## WHAT NEEDS TO BE DONE
Look below for the line containing "drawn = base"; from there through the line containing "for name, factor", both lines included, please set down each line exactly and nothing else.

----------------

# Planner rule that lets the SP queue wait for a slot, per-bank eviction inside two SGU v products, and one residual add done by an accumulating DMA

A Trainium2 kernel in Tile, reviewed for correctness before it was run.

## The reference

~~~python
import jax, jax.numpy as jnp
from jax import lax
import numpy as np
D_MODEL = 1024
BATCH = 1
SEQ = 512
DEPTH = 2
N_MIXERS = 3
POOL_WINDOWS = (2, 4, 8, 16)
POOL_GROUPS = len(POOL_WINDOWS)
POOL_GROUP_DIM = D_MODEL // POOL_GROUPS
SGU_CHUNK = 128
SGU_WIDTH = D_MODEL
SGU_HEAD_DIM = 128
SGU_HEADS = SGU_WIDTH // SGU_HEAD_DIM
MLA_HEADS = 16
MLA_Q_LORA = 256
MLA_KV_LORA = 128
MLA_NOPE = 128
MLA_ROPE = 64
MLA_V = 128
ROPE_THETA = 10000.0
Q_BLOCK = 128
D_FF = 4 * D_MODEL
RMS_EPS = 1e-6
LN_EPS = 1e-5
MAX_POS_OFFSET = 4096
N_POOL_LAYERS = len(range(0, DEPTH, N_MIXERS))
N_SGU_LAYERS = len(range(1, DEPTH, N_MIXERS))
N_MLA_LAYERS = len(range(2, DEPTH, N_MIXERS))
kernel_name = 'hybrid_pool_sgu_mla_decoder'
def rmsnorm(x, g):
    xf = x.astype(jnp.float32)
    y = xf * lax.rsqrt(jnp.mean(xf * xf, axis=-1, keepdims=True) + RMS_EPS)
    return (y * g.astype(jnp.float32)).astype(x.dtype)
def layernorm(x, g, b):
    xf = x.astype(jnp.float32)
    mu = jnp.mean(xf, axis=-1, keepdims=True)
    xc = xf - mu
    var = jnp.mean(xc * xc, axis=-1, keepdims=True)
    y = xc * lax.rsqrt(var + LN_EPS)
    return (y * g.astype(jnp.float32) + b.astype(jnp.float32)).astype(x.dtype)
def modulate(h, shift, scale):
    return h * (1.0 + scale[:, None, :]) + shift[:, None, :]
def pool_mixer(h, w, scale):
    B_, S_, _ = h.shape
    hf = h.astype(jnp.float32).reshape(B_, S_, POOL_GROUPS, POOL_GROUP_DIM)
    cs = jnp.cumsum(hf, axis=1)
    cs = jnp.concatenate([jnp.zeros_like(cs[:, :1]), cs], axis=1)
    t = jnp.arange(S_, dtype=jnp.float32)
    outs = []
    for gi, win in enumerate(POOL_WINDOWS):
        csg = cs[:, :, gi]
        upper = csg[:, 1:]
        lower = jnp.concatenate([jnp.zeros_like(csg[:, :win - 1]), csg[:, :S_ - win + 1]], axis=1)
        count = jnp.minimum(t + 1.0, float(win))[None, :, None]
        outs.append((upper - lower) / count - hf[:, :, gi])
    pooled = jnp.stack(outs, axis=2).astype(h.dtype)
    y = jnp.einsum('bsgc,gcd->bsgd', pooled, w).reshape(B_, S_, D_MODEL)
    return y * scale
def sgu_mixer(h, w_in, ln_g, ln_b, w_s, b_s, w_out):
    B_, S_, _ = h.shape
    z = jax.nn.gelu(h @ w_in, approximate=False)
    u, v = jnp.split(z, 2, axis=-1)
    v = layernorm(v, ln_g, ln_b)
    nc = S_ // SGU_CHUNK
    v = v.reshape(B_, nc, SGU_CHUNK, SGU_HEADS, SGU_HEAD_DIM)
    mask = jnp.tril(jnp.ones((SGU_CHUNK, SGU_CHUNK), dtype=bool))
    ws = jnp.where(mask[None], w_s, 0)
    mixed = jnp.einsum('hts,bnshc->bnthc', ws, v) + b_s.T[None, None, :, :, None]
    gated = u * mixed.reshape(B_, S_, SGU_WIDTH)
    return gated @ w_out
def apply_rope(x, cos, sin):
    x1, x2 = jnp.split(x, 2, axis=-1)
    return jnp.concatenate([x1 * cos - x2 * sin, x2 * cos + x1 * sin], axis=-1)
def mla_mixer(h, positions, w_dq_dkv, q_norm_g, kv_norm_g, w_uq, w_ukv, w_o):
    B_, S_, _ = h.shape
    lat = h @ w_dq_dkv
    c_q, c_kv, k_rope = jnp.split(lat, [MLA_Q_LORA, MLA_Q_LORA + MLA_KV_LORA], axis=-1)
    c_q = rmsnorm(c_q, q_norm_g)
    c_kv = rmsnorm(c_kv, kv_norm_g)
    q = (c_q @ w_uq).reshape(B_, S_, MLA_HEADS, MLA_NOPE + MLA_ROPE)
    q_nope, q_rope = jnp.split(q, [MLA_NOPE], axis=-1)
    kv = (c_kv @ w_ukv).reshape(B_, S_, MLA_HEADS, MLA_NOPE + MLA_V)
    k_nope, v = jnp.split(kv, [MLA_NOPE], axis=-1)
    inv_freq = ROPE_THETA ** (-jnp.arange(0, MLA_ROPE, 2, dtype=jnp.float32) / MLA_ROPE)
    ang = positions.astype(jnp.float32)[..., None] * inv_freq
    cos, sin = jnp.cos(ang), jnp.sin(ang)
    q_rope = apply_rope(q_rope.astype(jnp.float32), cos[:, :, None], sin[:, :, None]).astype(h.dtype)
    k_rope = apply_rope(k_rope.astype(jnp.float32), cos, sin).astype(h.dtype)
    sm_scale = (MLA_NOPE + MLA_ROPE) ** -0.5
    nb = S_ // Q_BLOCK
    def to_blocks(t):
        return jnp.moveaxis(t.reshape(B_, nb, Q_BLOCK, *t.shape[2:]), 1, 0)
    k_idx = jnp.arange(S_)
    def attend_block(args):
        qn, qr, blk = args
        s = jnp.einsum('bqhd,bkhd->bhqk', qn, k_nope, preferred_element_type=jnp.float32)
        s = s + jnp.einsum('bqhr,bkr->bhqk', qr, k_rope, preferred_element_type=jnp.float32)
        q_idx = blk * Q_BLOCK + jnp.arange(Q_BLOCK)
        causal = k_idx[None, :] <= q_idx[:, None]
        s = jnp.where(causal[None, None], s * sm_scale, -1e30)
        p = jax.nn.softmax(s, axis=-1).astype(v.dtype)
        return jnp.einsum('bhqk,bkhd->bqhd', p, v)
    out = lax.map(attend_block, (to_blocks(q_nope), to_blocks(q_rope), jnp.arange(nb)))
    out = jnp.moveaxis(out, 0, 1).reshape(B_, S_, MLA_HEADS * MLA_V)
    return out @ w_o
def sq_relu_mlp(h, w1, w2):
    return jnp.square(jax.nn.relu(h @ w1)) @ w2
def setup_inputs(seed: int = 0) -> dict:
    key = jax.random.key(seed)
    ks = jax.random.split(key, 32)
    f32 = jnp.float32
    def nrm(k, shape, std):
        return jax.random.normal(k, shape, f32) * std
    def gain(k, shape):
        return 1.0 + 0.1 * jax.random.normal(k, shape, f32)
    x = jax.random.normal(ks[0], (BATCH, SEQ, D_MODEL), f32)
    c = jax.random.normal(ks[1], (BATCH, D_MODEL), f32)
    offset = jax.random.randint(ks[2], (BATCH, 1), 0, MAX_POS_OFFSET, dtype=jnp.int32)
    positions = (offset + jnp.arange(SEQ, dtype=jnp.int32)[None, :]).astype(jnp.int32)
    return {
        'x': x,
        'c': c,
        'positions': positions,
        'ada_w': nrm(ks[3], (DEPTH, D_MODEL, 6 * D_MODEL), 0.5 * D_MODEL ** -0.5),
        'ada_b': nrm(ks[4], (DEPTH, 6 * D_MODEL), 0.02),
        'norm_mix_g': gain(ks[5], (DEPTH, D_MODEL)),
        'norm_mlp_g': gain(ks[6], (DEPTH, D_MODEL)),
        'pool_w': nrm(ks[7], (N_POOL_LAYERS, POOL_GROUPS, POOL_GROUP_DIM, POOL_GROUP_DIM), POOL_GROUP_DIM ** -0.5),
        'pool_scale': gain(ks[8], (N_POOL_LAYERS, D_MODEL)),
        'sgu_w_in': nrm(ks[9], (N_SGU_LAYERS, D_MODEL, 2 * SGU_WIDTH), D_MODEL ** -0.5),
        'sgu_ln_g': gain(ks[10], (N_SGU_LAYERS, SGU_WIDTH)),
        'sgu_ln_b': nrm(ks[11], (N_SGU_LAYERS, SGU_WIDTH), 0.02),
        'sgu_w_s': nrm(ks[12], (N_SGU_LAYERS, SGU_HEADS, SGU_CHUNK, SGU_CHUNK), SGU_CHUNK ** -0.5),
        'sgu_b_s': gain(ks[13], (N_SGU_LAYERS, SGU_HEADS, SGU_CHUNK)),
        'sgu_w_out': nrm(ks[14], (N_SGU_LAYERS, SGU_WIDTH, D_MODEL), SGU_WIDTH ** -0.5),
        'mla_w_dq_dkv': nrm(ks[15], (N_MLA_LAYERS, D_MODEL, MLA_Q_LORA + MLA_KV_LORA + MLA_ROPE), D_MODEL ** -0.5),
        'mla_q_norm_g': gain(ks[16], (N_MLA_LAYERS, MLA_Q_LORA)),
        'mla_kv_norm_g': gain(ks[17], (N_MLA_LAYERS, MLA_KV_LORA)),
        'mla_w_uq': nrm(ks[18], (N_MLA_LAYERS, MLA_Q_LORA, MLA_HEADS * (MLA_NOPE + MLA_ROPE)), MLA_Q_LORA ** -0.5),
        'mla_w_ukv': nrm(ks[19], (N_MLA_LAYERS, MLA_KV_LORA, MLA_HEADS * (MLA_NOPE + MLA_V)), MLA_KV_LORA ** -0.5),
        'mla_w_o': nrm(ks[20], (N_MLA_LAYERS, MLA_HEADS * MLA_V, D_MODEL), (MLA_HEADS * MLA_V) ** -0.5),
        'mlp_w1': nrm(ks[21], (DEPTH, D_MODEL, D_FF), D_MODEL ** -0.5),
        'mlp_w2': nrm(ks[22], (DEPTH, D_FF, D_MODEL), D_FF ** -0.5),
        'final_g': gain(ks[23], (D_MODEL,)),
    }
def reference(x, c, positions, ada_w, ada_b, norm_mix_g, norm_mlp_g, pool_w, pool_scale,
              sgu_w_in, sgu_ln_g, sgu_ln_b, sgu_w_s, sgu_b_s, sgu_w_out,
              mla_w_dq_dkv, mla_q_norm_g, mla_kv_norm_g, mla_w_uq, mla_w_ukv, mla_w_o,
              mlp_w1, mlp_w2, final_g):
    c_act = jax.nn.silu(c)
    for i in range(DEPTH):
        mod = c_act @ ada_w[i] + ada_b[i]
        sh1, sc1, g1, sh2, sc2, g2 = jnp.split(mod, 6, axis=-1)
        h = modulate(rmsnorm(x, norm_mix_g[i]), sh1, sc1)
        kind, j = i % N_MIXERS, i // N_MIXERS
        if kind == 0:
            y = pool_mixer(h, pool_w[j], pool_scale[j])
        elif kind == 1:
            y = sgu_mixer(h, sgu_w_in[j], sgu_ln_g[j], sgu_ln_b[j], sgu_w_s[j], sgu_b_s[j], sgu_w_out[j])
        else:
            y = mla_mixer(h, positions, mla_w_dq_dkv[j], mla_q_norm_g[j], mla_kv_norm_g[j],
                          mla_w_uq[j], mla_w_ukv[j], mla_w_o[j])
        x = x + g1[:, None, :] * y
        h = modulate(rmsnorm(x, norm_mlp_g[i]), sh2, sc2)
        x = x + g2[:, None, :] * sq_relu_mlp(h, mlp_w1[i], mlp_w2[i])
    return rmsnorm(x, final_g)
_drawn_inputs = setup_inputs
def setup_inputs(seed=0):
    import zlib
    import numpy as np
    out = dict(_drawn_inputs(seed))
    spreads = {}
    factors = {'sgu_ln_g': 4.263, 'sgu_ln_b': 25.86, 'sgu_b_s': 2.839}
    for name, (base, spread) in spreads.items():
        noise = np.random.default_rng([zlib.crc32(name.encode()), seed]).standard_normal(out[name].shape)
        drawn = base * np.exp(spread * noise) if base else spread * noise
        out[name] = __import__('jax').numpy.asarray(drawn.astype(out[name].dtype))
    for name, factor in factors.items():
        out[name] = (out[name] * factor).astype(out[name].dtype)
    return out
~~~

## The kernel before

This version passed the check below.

----------------

## OUTPUT
        drawn = base * np.exp(spread * noise) if base else spread * noise
        out[name] = __import__('jax').numpy.asarray(drawn.astype(out[name].dtype))
    for name, factor in factors.items():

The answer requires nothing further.